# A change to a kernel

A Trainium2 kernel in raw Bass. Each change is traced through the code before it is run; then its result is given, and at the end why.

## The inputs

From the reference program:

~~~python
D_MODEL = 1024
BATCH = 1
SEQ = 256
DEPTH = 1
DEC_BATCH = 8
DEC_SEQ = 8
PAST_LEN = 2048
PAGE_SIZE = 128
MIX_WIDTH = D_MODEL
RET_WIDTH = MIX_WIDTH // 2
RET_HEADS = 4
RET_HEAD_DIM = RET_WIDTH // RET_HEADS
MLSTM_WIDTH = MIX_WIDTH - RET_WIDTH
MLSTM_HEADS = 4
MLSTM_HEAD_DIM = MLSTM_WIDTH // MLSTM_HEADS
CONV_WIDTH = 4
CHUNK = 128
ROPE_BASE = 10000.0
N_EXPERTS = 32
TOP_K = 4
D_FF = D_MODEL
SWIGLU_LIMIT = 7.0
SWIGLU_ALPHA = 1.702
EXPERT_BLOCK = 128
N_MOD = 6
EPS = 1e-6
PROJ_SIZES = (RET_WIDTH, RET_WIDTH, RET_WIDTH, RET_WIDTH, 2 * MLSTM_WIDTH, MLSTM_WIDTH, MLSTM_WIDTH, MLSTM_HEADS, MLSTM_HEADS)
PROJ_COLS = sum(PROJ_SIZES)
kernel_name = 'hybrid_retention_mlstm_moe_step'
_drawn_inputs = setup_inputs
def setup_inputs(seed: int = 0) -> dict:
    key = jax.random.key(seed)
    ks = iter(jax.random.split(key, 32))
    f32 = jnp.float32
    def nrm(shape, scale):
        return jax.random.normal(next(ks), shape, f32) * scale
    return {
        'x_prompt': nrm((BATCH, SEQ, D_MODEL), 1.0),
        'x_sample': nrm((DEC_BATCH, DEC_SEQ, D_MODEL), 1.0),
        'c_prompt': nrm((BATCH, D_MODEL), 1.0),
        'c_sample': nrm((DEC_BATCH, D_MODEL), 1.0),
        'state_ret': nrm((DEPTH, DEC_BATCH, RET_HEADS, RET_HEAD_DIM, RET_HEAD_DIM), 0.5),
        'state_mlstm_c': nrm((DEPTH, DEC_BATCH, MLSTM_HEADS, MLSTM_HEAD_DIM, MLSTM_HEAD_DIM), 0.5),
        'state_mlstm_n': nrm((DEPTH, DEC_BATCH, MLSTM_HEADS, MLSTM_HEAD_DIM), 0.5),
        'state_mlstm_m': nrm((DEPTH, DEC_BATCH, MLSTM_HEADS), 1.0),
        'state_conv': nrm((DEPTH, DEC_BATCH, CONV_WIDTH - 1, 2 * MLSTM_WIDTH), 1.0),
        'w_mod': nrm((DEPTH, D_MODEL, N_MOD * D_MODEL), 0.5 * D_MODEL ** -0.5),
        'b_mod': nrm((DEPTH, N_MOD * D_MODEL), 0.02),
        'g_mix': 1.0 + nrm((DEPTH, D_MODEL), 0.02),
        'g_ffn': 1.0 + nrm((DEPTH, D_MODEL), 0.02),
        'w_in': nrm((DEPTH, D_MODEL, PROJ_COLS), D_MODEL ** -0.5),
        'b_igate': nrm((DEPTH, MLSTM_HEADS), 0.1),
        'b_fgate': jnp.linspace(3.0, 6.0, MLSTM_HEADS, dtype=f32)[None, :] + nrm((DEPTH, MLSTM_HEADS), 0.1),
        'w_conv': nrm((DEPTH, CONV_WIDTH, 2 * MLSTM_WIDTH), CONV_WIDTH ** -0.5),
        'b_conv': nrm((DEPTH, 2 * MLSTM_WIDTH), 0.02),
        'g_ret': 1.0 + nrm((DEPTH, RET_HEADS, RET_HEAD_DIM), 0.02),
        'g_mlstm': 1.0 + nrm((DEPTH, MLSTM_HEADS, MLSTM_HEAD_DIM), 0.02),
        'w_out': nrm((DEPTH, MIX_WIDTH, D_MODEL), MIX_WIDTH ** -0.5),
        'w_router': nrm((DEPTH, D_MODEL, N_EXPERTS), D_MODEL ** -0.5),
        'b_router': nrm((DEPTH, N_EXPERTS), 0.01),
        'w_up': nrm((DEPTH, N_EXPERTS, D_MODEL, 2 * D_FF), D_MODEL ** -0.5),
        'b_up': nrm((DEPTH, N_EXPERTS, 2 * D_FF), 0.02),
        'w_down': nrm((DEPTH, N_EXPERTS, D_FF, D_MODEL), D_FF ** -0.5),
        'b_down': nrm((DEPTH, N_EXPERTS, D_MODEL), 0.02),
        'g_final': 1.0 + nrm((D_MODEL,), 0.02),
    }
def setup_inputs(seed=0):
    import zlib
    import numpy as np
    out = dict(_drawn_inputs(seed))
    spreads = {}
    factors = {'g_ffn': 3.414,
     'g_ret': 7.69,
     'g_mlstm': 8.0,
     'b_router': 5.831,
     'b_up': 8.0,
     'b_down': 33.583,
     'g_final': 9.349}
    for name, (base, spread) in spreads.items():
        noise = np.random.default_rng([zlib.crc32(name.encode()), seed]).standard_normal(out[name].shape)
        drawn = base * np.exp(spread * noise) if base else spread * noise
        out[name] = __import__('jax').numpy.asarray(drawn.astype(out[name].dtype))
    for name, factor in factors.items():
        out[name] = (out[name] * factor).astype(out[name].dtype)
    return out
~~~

★ ★ ★ ★ ★ ★ ★

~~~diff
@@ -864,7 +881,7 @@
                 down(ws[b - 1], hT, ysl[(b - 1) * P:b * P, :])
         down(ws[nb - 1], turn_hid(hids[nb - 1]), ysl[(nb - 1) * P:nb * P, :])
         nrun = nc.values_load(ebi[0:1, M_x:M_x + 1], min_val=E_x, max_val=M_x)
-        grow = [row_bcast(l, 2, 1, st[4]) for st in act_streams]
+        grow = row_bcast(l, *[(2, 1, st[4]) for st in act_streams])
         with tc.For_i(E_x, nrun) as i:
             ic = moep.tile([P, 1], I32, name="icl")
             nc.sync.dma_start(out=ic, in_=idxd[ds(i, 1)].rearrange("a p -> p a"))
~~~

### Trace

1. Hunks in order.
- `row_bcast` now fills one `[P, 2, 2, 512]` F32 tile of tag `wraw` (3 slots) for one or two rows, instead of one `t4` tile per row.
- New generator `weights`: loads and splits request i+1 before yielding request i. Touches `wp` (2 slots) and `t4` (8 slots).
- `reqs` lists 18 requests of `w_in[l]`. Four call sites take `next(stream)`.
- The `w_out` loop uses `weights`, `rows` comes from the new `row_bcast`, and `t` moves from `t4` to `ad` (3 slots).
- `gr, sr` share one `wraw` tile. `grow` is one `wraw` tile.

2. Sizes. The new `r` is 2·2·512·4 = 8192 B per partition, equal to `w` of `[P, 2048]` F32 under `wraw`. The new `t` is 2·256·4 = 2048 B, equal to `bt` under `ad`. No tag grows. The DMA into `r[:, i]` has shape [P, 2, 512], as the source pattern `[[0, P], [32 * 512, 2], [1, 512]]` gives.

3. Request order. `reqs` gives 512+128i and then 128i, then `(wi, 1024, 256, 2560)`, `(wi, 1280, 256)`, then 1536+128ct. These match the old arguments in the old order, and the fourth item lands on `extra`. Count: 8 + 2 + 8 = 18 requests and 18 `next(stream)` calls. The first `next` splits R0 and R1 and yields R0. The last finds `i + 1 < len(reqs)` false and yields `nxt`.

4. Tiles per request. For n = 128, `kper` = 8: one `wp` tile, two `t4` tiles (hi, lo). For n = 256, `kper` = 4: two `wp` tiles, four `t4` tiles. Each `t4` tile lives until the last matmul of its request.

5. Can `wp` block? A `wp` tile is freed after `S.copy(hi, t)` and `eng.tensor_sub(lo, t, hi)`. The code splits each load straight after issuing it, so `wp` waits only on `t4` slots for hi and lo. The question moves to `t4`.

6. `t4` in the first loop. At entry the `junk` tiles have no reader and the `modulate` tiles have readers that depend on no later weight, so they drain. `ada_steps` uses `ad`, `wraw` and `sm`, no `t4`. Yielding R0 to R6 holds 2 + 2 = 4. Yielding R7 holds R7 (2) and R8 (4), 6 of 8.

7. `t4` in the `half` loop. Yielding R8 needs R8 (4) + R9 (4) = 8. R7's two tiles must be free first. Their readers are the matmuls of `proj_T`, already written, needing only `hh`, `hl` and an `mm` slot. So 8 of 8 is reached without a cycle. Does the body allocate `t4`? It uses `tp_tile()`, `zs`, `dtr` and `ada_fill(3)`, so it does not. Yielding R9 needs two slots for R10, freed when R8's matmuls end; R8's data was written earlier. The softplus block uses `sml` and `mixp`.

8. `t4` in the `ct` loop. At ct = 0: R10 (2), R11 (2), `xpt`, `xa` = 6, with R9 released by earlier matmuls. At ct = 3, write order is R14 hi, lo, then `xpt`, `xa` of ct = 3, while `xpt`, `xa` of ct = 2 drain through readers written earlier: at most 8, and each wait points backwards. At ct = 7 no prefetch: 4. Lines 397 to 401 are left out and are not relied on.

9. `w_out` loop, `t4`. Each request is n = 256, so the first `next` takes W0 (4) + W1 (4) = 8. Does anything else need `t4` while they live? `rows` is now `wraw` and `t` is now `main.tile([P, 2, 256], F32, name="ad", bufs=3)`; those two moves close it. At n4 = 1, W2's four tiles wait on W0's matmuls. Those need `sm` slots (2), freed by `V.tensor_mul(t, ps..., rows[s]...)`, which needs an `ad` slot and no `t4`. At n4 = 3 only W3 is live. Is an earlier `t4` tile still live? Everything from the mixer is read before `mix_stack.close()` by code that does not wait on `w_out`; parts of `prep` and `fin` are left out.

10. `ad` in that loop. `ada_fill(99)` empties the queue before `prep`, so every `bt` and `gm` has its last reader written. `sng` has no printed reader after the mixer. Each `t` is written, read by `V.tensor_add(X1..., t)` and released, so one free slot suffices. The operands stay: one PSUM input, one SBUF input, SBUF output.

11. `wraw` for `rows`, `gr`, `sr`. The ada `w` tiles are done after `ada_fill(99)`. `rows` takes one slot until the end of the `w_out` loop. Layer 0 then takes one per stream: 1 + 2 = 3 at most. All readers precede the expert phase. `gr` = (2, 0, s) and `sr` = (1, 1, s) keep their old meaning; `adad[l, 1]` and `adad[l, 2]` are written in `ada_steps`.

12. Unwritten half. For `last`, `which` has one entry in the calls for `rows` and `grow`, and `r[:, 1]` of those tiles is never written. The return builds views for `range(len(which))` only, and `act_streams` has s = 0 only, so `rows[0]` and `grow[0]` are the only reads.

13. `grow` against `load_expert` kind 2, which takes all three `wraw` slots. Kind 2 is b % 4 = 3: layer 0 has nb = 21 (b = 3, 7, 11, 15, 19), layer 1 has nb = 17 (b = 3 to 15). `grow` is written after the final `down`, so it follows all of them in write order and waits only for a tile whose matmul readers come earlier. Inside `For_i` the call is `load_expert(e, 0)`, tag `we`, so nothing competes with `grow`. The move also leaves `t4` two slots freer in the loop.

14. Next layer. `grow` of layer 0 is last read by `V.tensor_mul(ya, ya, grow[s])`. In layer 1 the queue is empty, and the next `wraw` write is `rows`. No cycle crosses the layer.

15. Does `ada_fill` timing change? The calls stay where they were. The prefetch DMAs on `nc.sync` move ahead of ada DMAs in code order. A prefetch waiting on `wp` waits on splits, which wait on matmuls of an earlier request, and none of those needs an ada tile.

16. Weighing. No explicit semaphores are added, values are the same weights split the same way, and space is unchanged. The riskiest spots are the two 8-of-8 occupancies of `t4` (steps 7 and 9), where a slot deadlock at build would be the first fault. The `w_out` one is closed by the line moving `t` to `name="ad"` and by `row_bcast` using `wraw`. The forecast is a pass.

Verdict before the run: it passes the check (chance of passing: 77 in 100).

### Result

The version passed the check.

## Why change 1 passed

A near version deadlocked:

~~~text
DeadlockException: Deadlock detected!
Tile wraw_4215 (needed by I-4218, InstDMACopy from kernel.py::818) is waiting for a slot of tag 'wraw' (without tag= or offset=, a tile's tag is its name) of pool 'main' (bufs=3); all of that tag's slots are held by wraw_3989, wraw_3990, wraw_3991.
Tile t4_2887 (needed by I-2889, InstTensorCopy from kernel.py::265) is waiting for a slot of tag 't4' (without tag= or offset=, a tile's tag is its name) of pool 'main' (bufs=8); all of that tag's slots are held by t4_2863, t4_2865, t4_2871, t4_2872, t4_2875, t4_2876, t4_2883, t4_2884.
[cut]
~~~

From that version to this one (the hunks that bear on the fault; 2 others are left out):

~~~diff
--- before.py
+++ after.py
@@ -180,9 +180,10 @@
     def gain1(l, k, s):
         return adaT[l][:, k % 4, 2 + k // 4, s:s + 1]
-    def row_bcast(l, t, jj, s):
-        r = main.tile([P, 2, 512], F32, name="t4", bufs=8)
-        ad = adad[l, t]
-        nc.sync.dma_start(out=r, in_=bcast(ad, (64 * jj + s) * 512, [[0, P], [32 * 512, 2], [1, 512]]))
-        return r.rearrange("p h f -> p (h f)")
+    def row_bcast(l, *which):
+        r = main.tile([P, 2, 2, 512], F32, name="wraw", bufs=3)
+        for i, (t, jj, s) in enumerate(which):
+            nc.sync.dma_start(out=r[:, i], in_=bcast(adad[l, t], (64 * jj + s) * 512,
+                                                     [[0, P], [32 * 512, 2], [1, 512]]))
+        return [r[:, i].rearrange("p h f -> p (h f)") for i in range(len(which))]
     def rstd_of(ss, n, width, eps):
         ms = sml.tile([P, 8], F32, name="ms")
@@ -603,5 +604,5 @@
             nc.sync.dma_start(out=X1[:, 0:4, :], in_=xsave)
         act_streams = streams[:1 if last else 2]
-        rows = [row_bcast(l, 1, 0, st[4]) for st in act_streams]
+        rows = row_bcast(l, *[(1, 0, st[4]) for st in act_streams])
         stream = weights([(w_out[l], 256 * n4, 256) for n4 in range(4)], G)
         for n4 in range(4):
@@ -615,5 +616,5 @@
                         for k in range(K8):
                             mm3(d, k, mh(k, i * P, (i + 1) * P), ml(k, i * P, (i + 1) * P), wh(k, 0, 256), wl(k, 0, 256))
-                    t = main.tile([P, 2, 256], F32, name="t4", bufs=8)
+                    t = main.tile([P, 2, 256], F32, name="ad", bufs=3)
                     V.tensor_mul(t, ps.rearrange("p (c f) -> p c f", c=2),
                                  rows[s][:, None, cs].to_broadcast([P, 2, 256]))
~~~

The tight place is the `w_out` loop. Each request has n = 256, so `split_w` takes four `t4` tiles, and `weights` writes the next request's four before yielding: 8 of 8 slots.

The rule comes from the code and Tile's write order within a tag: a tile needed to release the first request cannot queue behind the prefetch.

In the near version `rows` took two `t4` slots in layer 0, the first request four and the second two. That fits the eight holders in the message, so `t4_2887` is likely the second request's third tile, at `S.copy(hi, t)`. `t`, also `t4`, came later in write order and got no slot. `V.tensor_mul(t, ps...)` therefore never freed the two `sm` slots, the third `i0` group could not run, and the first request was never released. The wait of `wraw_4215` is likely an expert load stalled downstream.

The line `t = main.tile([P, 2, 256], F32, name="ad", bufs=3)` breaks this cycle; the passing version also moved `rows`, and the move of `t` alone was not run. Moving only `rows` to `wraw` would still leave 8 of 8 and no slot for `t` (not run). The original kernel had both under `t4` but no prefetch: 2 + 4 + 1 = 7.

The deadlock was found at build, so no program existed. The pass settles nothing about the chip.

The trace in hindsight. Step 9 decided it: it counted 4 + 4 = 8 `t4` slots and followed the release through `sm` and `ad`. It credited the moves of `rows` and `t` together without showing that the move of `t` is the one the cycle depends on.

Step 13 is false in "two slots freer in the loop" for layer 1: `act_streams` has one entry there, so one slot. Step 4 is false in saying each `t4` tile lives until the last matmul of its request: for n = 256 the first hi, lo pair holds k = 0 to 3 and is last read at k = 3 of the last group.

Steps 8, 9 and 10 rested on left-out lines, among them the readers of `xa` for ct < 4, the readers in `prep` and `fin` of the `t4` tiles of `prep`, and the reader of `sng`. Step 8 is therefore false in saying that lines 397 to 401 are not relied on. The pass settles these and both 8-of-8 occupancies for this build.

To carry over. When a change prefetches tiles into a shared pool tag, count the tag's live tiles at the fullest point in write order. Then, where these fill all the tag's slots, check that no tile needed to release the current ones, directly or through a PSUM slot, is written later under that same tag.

★ ★ ★ ★ ★ ★ ★

**WORK ITEM**
Give an exact copy of the lines above from the line with "are left out." up to and including the line with "12. Unwritten half.", and leave everything else out.

**ANSWER FOR THE TASK**
9. `w_out` loop, `t4`. Each request is n = 256, so the first `next` takes W0 (4) + W1 (4) = 8. Does anything else need `t4` while they live? `rows` is now `wraw` and `t` is now `main.tile([P, 2, 256], F32, name="ad", bufs=3)`; those two moves close it. At n4 = 1, W2's four tiles wait on W0's matmuls. Those need `sm` slots (2), freed by `V.tensor_mul(t, ps..., rows[s]...)`, which needs an `ad` slot and no `t4`. At n4 = 3 only W3 is live. Is an earlier `t4` tile still live? Everything from the mixer is read before `mix_stack.close()` by code that does not wait on `w_out`; parts of `prep` and `fin` are left out.

10. `ad` in that loop. `ada_fill(99)` empties the queue before `prep`, so every `bt` and `gm` has its last reader written. `sng` has no printed reader after the mixer. Each `t` is written, read by `V.tensor_add(X1..., t)` and released, so one free slot suffices. The operands stay: one PSUM input, one SBUF input, SBUF output.

11. `wraw` for `rows`, `gr`, `sr`. The ada `w` tiles are done after `ada_fill(99)`. `rows` takes one slot until the end of the `w_out` loop. Layer 0 then takes one per stream: 1 + 2 = 3 at most. All readers precede the expert phase. `gr` = (2, 0, s) and `sr` = (1, 1, s) keep their old meaning; `adad[l, 1]` and `adad[l, 2]` are written in `ada_steps`.

12. Unwritten half. For `last`, `which` has one entry in the calls for `rows` and `grow`, and `r[:, 1]` of those tiles is never written. The return builds views for `range(len(which))` only, and `act_streams` has s = 0 only, so `rows[0]` and `grow[0]` are the only reads.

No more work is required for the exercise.